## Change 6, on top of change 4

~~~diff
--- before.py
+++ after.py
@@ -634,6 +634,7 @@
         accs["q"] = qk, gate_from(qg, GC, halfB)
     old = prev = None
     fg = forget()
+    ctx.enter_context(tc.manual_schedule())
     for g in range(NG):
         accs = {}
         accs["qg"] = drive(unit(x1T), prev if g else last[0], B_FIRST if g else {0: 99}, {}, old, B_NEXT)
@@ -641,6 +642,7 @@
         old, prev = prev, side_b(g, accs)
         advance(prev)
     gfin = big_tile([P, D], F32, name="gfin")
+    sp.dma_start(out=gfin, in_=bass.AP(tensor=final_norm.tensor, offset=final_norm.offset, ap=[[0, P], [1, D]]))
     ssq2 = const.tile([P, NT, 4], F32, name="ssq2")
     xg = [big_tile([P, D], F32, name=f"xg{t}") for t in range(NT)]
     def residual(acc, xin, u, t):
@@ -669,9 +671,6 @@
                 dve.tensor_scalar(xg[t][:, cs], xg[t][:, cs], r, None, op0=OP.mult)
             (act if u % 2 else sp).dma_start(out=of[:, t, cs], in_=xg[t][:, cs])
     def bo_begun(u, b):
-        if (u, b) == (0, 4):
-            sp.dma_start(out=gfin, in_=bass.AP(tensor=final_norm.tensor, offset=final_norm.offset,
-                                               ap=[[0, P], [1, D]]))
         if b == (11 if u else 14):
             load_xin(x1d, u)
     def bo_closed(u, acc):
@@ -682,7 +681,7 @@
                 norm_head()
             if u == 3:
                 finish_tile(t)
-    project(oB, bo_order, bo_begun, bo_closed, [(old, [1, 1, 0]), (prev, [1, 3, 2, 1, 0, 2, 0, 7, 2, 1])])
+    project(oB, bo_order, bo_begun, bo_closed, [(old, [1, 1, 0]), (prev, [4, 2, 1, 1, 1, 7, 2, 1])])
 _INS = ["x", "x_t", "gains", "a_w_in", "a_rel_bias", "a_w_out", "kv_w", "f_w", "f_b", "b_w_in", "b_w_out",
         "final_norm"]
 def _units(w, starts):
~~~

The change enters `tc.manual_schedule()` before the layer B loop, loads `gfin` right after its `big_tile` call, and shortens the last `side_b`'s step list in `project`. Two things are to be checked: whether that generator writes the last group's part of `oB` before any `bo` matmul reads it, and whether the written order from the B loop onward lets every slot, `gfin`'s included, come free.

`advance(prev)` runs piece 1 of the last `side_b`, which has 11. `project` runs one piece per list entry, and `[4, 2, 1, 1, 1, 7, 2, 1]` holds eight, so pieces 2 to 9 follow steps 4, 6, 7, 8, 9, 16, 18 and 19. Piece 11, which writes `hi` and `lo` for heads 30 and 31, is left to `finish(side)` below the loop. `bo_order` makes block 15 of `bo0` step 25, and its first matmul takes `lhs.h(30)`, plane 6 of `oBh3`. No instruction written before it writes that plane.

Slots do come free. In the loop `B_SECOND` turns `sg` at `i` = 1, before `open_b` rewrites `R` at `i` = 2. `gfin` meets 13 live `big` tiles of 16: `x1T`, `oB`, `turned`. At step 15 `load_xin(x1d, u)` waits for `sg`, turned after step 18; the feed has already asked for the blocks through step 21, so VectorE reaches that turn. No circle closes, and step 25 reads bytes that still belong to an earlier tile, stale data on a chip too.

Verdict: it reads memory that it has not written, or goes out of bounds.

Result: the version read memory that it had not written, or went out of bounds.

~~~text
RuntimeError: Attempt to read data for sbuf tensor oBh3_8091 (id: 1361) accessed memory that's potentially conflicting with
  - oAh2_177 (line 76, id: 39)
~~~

**Task objective**
From the entries above, pull out each line that includes "range".

**Expected output**
     for g in range(NG):
     xg = [big_tile([P, D], F32, name=f"xg{t}") for t in range(NT)]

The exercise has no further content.